### Task brief
With no edits of any kind, print each record that follows.

### Extracted data entries

--------------------

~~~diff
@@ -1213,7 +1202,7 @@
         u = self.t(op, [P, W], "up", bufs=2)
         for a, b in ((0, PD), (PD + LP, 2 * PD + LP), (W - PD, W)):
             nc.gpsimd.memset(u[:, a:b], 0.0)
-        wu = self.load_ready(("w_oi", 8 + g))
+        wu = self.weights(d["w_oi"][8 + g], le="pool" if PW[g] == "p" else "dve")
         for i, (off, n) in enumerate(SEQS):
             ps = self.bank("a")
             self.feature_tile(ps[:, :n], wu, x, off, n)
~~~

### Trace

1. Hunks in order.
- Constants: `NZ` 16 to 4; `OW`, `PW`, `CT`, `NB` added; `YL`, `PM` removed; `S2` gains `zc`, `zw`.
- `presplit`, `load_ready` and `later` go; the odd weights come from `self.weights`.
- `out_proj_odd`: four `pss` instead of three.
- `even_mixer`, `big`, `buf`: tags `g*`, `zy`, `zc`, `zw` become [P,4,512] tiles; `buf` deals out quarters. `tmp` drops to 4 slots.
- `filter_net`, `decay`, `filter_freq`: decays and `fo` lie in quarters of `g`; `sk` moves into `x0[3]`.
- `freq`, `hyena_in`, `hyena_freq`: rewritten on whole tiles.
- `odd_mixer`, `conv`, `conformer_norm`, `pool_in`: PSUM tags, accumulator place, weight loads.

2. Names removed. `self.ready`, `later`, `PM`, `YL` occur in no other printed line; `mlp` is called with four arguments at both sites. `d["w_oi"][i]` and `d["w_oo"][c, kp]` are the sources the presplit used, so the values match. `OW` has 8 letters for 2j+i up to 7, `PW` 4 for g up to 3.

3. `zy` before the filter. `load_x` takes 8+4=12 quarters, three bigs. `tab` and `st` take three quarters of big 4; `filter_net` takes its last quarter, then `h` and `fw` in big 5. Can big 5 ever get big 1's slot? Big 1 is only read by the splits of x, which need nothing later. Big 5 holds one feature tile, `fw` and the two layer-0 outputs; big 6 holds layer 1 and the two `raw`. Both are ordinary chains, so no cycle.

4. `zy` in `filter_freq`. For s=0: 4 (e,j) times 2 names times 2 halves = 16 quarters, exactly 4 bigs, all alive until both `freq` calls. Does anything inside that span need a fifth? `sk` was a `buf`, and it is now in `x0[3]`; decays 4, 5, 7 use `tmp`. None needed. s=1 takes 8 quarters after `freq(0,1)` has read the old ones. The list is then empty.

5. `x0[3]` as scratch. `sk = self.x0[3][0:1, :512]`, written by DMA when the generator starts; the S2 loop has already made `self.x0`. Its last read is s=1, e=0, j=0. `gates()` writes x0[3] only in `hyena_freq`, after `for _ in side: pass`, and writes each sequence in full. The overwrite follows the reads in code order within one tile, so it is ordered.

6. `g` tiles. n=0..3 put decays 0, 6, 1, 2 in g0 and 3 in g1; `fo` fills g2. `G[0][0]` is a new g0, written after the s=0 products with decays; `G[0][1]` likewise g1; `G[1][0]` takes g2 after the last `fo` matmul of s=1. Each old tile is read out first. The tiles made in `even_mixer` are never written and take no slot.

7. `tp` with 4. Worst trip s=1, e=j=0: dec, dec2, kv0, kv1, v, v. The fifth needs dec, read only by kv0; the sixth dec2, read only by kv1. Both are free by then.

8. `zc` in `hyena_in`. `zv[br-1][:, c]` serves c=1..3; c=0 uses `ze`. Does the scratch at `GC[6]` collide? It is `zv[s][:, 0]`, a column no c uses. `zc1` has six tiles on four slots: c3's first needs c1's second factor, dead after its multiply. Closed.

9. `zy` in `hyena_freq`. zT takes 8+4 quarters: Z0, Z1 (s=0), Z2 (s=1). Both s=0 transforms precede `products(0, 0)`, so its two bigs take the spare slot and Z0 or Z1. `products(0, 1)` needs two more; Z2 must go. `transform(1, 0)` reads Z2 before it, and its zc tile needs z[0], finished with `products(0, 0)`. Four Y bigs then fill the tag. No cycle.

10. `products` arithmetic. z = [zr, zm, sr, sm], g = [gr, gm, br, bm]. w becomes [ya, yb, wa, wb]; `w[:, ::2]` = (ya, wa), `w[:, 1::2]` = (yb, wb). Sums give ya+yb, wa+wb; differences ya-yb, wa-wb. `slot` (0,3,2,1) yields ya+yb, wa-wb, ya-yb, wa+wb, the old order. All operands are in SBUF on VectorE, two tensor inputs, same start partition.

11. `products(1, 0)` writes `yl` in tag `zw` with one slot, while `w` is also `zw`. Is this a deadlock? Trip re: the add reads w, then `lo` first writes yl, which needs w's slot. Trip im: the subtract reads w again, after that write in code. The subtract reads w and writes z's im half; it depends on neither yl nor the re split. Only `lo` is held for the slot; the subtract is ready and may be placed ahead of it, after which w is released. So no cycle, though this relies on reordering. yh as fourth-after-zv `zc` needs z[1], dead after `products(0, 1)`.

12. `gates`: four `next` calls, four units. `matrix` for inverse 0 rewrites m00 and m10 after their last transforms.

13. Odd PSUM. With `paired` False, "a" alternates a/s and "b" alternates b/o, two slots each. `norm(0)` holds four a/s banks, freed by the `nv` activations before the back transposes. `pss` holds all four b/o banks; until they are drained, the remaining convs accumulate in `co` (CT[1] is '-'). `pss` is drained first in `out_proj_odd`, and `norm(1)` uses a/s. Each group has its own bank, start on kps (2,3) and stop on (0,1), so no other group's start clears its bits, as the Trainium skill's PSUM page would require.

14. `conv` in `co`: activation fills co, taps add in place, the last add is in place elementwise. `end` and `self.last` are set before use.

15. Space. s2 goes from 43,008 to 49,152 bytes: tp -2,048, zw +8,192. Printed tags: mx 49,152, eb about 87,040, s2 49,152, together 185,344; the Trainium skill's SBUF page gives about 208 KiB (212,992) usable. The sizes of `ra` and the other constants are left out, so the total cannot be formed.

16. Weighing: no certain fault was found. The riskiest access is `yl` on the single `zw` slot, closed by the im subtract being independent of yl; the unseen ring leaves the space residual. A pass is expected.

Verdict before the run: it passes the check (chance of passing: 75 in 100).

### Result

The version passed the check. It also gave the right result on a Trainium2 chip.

--------------------

### Solution below
~~~diff
@@ -1213,7 +1202,7 @@
         u = self.t(op, [P, W], "up", bufs=2)
         for a, b in ((0, PD), (PD + LP, 2 * PD + LP), (W - PD, W)):
             nc.gpsimd.memset(u[:, a:b], 0.0)
-        wu = self.load_ready(("w_oi", 8 + g))
+        wu = self.weights(d["w_oi"][8 + g], le="pool" if PW[g] == "p" else "dve")
         for i, (off, n) in enumerate(SEQS):
             ps = self.bank("a")
             self.feature_tile(ps[:, :n], wu, x, off, n)
~~~

### Trace

1. Hunks in order.
- Constants: `NZ` 16 to 4; `OW`, `PW`, `CT`, `NB` added; `YL`, `PM` removed; `S2` gains `zc`, `zw`.
- `presplit`, `load_ready` and `later` go; the odd weights come from `self.weights`.
- `out_proj_odd`: four `pss` instead of three.
- `even_mixer`, `big`, `buf`: tags `g*`, `zy`, `zc`, `zw` become [P,4,512] tiles; `buf` deals out quarters. `tmp` drops to 4 slots.
- `filter_net`, `decay`, `filter_freq`: decays and `fo` lie in quarters of `g`; `sk` moves into `x0[3]`.
- `freq`, `hyena_in`, `hyena_freq`: rewritten on whole tiles.
- `odd_mixer`, `conv`, `conformer_norm`, `pool_in`: PSUM tags, accumulator place, weight loads.

2. Names removed. `self.ready`, `later`, `PM`, `YL` occur in no other printed line; `mlp` is called with four arguments at both sites. `d["w_oi"][i]` and `d["w_oo"][c, kp]` are the sources the presplit used, so the values match. `OW` has 8 letters for 2j+i up to 7, `PW` 4 for g up to 3.

3. `zy` before the filter. `load_x` takes 8+4=12 quarters, three bigs. `tab` and `st` take three quarters of big 4; `filter_net` takes its last quarter, then `h` and `fw` in big 5. Can big 5 ever get big 1's slot? Big 1 is only read by the splits of x, which need nothing later. Big 5 holds one feature tile, `fw` and the two layer-0 outputs; big 6 holds layer 1 and the two `raw`. Both are ordinary chains, so no cycle.

4. `zy` in `filter_freq`. For s=0: 4 (e,j) times 2 names times 2 halves = 16 quarters, exactly 4 bigs, all alive until both `freq` calls. Does anything inside that span need a fifth? `sk` was a `buf`, and it is now in `x0[3]`; decays 4, 5, 7 use `tmp`. None needed. s=1 takes 8 quarters after `freq(0,1)` has read the old ones. The list is then empty.

5. `x0[3]` as scratch. `sk = self.x0[3][0:1, :512]`, written by DMA when the generator starts; the S2 loop has already made `self.x0`. Its last read is s=1, e=0, j=0. `gates()` writes x0[3] only in `hyena_freq`, after `for _ in side: pass`, and writes each sequence in full. The overwrite follows the reads in code order within one tile, so it is ordered.

6. `g` tiles. n=0..3 put decays 0, 6, 1, 2 in g0 and 3 in g1; `fo` fills g2. `G[0][0]` is a new g0, written after the s=0 products with decays; `G[0][1]` likewise g1; `G[1][0]` takes g2 after the last `fo` matmul of s=1. Each old tile is read out first. The tiles made in `even_mixer` are never written and take no slot.

7. `tp` with 4. Worst trip s=1, e=j=0: dec, dec2, kv0, kv1, v, v. The fifth needs dec, read only by kv0; the sixth dec2, read only by kv1. Both are free by then.

8. `zc` in `hyena_in`. `zv[br-1][:, c]` serves c=1..3; c=0 uses `ze`. Does the scratch at `GC[6]` collide? It is `zv[s][:, 0]`, a column no c uses. `zc1` has six tiles on four slots: c3's first needs c1's second factor, dead after its multiply. Closed.

9. `zy` in `hyena_freq`. zT takes 8+4 quarters: Z0, Z1 (s=0), Z2 (s=1). Both s=0 transforms precede `products(0, 0)`, so its two bigs take the spare slot and Z0 or Z1. `products(0, 1)` needs two more; Z2 must go. `transform(1, 0)` reads Z2 before it, and its zc tile needs z[0], finished with `products(0, 0)`. Four Y bigs then fill the tag. No cycle.

10. `products` arithmetic. z = [zr, zm, sr, sm], g = [gr, gm, br, bm]. w becomes [ya, yb, wa, wb]; `w[:, ::2]` = (ya, wa), `w[:, 1::2]` = (yb, wb). Sums give ya+yb, wa+wb; differences ya-yb, wa-wb. `slot` (0,3,2,1) yields ya+yb, wa-wb, ya-yb, wa+wb, the old order. All operands are in SBUF on VectorE, two tensor inputs, same start partition.

11. `products(1, 0)` writes `yl` in tag `zw` with one slot, while `w` is also `zw`. Is this a deadlock? Trip re: the add reads w, then `lo` first writes yl, which needs w's slot. Trip im: the subtract reads w again, after that write in code. The subtract reads w and writes z's im half; it depends on neither yl nor the re split. Only `lo` is held for the slot; the subtract is ready and may be placed ahead of it, after which w is released. So no cycle, though this relies on reordering. yh as fourth-after-zv `zc` needs z[1], dead after `products(0, 1)`.

12. `gates`: four `next` calls, four units. `matrix` for inverse 0 rewrites m00 and m10 after their last transforms.

13. Odd PSUM. With `paired` False, "a" alternates a/s and "b" alternates b/o, two slots each. `norm(0)` holds four a/s banks, freed by the `nv` activations before the back transposes. `pss` holds all four b/o banks; until they are drained, the remaining convs accumulate in `co` (CT[1] is '-'). `pss` is drained first in `out_proj_odd`, and `norm(1)` uses a/s. Each group has its own bank, start on kps (2,3) and stop on (0,1), so no other group's start clears its bits, as the Trainium skill's PSUM page would require.

14. `conv` in `co`: activation fills co, taps add in place, the last add is in place elementwise. `end` and `self.last` are set before use.

15. Space. s2 goes from 43,008 to 49,152 bytes: tp -2,048, zw +8,192. Printed tags: mx 49,152, eb about 87,040, s2 49,152, together 185,344; the Trainium skill's SBUF page gives about 208 KiB (212,992) usable. The sizes of `ra` and the other constants are left out, so the total cannot be formed.

16. Weighing: no certain fault was found. The riskiest access is `yl` on the single `zw` slot, closed by the im subtract being independent of yl; the unseen ring leaves the space residual. A pass is expected.

Verdict before the run: it passes the check (chance of passing: 75 in 100).

### Result

The version passed the check. It also gave the right result on a Trainium2 chip.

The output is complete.